REQUIRED ACTION → Count the lines in the entries that contain the string "False". State nothing but the number.

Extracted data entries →
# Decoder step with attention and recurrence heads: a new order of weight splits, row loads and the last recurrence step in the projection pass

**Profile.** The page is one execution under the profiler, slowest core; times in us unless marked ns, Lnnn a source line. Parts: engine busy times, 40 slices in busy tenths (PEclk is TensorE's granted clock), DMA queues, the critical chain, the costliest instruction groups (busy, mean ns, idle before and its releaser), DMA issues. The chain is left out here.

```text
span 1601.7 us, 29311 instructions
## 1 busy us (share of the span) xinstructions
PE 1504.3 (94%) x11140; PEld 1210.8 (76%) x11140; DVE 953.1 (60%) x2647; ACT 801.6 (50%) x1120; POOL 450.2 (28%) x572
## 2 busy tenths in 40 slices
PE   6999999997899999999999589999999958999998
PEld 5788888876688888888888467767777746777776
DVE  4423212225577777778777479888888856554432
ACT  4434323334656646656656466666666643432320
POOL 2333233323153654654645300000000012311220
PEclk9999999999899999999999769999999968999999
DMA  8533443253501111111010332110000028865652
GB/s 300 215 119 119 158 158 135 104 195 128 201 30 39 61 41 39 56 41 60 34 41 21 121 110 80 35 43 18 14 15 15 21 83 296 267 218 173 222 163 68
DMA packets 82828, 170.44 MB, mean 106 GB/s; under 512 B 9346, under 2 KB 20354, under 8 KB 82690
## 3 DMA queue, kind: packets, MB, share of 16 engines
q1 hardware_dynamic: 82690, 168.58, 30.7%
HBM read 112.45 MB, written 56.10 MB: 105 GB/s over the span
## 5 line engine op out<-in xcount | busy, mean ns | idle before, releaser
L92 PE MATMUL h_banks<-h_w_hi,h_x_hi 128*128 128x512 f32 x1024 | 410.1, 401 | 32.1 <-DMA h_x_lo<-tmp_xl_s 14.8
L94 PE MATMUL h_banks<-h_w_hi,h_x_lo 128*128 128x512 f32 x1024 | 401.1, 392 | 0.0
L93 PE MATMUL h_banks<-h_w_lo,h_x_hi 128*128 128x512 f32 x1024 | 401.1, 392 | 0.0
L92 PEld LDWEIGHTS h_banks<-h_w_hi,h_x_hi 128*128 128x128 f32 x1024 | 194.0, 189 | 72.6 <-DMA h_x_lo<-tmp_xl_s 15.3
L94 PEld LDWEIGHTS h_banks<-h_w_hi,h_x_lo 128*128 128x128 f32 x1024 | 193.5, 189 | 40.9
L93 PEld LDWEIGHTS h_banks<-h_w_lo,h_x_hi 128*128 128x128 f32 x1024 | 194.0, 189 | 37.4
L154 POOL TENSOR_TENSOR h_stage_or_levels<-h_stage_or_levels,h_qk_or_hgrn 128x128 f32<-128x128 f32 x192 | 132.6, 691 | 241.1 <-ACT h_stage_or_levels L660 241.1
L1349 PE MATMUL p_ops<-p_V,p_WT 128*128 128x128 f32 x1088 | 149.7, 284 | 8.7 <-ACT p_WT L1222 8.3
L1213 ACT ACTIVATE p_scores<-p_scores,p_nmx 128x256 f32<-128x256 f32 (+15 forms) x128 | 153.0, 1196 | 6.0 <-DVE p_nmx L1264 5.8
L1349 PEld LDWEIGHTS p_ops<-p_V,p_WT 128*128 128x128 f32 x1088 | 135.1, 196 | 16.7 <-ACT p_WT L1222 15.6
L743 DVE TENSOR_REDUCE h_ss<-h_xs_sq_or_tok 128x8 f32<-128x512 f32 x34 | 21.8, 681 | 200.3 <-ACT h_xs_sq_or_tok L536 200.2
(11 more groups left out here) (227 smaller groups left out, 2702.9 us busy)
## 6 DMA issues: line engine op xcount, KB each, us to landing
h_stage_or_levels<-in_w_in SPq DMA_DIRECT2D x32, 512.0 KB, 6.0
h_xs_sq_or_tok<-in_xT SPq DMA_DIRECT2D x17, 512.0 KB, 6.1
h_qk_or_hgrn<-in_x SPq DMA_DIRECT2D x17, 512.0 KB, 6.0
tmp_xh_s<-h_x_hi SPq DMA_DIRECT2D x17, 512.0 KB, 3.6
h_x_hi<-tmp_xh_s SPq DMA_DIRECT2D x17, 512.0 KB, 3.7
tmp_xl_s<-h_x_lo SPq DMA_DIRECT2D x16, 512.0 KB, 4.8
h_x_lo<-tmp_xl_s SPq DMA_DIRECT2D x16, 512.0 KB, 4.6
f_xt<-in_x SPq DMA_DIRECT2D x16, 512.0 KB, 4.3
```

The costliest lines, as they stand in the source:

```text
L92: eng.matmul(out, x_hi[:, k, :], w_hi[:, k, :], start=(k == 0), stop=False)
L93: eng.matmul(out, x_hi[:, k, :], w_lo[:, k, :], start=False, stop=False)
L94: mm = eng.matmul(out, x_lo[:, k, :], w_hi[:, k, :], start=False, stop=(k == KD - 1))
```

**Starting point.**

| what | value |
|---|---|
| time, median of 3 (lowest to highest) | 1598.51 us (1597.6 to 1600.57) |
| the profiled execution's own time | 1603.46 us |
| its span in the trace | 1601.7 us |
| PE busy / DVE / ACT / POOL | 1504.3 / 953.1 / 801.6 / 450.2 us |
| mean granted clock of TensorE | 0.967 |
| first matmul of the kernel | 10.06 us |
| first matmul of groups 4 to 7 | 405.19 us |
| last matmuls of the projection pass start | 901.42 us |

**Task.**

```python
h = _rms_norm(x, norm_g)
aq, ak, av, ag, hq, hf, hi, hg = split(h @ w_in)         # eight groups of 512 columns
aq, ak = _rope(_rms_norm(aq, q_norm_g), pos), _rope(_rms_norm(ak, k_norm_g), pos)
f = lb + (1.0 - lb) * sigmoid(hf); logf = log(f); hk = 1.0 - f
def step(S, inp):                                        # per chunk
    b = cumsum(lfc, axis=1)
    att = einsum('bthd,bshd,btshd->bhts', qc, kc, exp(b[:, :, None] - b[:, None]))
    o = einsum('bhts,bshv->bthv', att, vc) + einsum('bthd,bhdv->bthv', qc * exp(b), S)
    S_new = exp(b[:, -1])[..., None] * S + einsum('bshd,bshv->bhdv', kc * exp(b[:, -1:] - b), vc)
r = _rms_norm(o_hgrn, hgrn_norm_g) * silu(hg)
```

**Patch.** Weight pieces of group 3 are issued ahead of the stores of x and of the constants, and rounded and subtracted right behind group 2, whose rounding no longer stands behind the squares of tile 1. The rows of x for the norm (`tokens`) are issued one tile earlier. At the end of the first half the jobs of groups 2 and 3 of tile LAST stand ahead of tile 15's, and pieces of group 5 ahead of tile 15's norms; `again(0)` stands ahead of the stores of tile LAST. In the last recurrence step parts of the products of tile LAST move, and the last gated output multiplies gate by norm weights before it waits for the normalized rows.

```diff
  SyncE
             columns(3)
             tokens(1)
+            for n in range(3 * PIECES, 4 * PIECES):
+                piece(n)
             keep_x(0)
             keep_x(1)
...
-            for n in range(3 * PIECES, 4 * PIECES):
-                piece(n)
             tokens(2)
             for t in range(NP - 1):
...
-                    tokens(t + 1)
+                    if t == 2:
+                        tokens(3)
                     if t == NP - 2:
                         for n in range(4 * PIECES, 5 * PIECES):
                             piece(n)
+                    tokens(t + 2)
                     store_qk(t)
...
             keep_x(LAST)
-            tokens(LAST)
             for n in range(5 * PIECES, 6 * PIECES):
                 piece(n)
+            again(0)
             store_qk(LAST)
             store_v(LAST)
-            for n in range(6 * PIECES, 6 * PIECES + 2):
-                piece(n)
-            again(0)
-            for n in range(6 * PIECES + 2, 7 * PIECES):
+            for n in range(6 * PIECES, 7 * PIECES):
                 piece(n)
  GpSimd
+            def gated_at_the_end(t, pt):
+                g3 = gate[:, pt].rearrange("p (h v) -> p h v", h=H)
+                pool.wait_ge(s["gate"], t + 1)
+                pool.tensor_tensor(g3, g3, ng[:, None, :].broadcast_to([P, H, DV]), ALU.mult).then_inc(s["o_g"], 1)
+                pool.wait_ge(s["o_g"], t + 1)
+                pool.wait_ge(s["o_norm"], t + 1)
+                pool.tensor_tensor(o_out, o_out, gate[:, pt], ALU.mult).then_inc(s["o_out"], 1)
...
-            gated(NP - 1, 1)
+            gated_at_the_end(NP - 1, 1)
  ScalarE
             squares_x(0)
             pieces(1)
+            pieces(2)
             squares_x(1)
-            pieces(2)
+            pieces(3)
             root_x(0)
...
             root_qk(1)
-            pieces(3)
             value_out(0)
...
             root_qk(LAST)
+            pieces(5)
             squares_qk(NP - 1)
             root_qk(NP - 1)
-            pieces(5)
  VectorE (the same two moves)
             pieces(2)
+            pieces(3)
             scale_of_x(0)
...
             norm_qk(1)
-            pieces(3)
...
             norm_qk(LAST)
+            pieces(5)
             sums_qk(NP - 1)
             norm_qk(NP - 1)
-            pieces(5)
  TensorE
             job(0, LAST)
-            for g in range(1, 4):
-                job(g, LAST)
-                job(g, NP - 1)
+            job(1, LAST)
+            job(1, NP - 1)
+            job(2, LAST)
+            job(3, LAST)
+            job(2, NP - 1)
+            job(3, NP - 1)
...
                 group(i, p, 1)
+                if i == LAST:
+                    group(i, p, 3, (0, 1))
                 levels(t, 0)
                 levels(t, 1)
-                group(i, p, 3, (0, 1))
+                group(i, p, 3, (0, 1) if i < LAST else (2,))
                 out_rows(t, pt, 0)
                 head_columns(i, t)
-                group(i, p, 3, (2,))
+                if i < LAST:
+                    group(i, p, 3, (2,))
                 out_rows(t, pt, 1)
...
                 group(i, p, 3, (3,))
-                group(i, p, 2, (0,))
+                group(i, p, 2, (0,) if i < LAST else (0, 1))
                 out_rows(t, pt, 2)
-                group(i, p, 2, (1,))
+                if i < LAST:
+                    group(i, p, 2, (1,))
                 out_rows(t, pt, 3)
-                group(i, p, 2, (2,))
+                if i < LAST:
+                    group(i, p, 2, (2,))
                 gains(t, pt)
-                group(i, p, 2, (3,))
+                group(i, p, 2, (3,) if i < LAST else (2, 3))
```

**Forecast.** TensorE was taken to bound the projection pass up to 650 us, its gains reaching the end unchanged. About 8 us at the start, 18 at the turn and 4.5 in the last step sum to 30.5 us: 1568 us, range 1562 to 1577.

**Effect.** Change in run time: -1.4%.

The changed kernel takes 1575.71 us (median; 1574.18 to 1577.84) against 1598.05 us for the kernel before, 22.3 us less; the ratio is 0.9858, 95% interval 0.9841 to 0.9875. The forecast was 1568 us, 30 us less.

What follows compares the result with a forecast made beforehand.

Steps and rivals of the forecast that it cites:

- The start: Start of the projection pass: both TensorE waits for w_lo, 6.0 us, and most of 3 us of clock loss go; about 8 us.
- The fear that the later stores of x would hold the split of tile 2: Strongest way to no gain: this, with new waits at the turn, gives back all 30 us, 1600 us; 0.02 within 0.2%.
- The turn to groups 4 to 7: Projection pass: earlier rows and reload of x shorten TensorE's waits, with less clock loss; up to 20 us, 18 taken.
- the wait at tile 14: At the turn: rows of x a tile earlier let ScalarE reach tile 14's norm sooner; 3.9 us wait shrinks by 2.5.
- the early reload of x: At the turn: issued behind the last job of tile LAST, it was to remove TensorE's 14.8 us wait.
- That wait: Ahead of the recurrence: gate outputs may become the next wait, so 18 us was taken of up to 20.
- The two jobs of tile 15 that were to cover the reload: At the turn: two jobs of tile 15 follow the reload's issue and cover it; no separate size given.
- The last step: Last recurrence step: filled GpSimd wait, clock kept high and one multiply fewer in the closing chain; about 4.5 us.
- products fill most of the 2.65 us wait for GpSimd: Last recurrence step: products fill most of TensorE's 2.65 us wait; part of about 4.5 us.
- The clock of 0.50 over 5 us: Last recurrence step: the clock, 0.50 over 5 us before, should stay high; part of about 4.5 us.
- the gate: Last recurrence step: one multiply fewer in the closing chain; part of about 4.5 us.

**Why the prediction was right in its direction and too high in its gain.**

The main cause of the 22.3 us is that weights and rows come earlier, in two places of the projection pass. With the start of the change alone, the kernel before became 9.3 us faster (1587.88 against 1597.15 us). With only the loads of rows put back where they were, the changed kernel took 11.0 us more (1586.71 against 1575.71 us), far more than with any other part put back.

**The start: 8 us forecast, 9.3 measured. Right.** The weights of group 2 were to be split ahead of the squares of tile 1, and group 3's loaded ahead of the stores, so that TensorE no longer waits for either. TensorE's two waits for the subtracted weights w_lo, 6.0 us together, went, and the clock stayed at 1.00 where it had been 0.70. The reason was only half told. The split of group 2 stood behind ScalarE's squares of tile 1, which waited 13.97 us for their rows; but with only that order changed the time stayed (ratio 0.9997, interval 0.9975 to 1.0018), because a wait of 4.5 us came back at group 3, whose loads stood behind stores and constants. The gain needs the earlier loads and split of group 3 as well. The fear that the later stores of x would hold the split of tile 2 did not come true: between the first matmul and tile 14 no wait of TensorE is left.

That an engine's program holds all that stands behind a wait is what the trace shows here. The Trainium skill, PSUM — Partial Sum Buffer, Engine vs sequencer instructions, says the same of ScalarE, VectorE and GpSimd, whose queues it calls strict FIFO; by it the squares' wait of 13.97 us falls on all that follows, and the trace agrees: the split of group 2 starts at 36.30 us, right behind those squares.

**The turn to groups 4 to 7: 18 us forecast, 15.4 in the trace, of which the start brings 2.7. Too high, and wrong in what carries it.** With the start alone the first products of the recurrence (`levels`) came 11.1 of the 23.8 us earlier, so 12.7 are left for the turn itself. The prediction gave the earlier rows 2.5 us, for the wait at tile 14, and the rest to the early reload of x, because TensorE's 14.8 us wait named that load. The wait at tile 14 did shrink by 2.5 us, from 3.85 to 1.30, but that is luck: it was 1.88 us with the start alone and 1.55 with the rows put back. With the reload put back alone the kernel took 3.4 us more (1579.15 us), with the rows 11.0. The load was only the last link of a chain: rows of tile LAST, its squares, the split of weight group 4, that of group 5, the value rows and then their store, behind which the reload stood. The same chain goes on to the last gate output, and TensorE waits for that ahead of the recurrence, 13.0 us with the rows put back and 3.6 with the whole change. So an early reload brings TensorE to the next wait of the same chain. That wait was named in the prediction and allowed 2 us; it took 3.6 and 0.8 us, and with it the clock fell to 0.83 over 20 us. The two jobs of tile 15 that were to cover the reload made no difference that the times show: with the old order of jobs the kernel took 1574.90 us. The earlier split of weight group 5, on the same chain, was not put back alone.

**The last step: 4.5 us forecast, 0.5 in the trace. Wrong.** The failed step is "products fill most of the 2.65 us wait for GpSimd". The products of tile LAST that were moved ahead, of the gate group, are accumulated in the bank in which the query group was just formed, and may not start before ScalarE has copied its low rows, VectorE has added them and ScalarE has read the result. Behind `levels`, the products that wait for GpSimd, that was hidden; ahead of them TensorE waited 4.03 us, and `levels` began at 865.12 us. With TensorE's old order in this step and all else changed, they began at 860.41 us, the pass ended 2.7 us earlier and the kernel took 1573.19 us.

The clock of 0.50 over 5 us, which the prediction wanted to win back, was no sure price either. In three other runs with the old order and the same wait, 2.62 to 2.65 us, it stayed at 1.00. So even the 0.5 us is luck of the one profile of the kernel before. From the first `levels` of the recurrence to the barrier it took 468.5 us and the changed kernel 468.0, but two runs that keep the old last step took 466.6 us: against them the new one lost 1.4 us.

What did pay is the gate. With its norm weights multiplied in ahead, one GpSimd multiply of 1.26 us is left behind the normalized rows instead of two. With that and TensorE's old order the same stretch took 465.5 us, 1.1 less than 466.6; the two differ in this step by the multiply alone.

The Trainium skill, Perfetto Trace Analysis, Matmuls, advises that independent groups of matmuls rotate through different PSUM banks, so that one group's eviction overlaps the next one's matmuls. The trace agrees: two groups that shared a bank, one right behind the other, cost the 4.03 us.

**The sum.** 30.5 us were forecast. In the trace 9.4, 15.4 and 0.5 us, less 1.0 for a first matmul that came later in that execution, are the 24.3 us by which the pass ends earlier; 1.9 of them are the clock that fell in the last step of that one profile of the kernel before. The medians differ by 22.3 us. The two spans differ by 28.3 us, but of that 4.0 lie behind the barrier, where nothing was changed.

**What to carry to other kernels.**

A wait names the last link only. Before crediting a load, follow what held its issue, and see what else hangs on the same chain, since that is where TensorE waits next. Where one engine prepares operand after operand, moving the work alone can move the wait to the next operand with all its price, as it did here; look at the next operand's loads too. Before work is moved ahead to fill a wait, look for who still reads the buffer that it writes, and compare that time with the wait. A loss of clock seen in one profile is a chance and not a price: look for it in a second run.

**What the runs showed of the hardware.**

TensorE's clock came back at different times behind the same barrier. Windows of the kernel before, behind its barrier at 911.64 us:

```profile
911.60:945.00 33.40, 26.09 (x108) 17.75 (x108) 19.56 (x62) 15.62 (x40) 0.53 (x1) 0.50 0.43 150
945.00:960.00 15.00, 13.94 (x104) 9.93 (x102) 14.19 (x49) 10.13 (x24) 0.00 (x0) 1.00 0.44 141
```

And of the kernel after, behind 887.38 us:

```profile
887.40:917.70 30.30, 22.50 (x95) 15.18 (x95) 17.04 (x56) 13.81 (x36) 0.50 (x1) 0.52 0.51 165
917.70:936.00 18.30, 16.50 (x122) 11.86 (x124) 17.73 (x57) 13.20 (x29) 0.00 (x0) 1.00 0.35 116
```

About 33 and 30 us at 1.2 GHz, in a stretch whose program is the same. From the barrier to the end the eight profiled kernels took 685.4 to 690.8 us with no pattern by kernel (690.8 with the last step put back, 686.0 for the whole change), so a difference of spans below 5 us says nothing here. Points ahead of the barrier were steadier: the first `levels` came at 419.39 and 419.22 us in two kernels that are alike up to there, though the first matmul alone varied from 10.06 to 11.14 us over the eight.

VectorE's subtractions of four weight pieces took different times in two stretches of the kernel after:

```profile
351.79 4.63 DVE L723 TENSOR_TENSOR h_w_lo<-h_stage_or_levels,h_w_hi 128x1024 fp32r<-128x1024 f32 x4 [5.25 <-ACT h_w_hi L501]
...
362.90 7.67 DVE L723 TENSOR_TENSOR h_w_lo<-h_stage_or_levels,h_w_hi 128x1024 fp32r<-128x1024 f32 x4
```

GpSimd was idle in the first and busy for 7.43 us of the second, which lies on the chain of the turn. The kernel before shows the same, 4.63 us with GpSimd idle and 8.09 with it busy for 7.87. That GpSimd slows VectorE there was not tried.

TASK ANSWER → 3